- **RECORDS TO PROCESS**
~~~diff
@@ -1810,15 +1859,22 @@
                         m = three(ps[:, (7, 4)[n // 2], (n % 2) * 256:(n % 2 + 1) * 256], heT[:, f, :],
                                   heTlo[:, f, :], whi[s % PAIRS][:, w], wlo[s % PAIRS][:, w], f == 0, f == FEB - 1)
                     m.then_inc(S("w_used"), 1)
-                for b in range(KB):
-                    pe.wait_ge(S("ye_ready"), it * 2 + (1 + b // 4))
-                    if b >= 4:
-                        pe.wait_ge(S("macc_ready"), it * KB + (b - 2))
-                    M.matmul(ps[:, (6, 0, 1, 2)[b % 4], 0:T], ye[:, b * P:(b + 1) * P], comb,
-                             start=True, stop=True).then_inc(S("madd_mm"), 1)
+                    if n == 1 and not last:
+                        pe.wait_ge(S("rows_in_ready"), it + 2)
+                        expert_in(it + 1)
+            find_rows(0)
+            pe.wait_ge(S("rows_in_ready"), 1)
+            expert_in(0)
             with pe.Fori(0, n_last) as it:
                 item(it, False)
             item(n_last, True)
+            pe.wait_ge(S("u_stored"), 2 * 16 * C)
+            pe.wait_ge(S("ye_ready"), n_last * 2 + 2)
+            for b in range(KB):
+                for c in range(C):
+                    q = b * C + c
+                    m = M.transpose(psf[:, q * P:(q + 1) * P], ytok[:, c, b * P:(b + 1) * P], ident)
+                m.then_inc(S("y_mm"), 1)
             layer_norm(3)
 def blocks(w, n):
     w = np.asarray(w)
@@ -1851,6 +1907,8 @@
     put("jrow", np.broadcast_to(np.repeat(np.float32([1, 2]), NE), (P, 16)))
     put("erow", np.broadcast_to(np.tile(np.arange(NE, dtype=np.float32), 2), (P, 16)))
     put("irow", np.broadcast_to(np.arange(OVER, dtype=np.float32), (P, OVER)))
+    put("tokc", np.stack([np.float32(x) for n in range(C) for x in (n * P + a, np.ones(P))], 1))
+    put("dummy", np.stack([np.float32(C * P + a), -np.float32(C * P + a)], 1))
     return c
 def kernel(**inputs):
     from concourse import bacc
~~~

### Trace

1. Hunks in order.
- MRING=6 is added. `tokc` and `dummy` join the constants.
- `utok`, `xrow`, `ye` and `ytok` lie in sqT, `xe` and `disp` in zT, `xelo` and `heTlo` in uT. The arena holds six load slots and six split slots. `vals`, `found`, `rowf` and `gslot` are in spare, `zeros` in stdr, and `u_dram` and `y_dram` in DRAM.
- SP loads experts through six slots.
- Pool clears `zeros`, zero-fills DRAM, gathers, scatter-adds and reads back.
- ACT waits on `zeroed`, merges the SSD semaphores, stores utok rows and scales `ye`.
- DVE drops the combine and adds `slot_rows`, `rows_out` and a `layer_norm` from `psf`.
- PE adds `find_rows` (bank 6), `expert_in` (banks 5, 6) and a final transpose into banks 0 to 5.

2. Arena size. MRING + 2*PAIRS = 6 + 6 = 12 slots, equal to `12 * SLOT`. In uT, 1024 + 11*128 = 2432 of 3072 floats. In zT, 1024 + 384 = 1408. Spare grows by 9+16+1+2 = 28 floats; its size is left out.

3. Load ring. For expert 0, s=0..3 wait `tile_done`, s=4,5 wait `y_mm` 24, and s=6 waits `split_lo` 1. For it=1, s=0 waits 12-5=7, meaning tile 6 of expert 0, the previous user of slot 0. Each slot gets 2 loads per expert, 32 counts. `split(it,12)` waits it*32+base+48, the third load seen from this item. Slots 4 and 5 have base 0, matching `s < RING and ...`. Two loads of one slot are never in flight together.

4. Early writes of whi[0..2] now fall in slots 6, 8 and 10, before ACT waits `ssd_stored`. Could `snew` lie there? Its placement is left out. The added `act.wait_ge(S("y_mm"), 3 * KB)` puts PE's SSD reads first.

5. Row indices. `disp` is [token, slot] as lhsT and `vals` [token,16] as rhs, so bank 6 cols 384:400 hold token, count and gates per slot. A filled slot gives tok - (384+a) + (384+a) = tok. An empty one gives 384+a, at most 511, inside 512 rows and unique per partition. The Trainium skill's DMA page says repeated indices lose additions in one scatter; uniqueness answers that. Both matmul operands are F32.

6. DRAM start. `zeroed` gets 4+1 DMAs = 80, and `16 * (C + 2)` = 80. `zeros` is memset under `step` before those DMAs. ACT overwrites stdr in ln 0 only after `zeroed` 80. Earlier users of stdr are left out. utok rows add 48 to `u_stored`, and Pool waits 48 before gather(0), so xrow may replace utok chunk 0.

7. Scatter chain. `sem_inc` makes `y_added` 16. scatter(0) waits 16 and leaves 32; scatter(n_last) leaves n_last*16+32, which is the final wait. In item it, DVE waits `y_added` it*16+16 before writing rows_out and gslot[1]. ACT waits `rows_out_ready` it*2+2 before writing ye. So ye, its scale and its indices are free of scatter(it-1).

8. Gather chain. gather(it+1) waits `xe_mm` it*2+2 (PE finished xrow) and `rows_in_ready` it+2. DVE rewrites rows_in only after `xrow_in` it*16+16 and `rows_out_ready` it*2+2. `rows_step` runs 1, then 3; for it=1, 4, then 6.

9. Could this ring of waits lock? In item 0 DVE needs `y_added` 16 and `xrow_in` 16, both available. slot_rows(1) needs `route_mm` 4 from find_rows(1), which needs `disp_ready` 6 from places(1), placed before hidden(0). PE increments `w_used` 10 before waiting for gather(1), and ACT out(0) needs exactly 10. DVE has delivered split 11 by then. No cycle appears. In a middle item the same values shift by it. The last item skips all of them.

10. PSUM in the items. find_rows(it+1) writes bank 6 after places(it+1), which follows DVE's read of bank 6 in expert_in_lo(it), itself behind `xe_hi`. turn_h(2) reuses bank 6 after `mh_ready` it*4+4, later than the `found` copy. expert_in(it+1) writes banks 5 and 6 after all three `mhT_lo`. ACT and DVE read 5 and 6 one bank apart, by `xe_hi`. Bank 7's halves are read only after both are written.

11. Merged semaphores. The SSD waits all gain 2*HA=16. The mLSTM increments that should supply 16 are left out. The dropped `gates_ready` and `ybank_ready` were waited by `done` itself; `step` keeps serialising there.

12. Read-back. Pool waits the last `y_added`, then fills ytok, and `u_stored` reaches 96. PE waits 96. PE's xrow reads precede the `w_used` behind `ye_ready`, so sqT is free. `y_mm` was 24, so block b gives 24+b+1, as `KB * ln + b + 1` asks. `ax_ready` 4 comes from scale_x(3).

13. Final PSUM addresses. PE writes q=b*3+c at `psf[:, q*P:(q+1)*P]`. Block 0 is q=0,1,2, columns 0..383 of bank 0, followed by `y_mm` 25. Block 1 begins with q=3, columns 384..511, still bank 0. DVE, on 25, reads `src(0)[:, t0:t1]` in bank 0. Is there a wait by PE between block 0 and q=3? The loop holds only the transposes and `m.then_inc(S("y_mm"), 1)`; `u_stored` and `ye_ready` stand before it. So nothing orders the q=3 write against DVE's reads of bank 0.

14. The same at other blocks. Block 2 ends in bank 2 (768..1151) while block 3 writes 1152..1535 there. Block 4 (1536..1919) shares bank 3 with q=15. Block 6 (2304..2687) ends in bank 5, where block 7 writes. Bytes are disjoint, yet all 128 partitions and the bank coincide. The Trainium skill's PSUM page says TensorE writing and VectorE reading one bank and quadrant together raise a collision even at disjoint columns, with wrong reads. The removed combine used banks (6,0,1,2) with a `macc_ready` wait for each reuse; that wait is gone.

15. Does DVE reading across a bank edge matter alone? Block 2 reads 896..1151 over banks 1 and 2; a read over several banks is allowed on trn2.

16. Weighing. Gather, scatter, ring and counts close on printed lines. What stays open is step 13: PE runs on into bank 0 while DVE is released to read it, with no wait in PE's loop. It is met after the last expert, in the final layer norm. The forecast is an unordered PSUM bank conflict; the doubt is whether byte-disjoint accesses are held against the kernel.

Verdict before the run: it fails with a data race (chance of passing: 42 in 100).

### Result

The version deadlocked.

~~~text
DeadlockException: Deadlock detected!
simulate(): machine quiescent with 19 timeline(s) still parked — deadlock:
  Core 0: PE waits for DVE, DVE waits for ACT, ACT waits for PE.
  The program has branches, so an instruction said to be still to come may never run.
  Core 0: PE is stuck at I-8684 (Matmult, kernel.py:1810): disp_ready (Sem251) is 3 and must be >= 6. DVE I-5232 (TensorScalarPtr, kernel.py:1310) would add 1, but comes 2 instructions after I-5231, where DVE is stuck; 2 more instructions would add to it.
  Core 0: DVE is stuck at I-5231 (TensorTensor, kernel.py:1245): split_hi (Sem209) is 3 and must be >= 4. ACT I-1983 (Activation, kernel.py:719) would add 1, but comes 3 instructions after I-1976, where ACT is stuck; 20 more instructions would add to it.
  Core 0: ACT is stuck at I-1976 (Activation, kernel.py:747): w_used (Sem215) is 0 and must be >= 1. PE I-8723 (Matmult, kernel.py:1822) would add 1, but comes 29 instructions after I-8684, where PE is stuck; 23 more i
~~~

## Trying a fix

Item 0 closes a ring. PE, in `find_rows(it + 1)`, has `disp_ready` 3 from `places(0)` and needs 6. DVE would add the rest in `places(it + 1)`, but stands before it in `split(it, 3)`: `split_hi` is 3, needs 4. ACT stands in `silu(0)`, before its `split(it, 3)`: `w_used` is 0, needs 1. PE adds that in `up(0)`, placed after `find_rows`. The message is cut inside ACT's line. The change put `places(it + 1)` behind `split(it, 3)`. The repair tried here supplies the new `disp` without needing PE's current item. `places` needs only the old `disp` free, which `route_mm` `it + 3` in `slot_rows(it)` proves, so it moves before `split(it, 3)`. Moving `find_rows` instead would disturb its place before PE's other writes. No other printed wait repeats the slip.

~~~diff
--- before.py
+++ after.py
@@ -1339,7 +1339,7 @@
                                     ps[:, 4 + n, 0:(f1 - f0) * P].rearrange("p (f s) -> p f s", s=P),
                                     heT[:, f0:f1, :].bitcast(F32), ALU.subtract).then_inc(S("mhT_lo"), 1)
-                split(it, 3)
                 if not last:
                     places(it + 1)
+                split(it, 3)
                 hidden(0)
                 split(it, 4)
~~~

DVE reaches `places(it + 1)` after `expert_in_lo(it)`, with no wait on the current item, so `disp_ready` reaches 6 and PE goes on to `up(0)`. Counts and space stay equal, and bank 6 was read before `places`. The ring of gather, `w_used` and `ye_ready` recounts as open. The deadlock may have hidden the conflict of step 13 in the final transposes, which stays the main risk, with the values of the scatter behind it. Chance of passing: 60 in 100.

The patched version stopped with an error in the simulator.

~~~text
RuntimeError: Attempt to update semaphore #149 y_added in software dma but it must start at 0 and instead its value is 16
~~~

- **PROBLEM**
Only the lines above starting with the one with "banks 0 to 5." and going through the one with "2. Arena size." are to be copied, word for word and with both ends kept.

- **RESPONSE AREA**
- PE adds `find_rows` (bank 6), `expert_in` (banks 5, 6) and a final transpose into banks 0 to 5.

2. Arena size. MRING + 2*PAIRS = 6 + 6 = 12 slots, equal to `12 * SLOT`. In uT, 1024 + 11*128 = 2432 of 3072 floats. In zT, 1024 + 384 = 1408. Spare grows by 9+16+1+2 = 28 floats; its size is left out.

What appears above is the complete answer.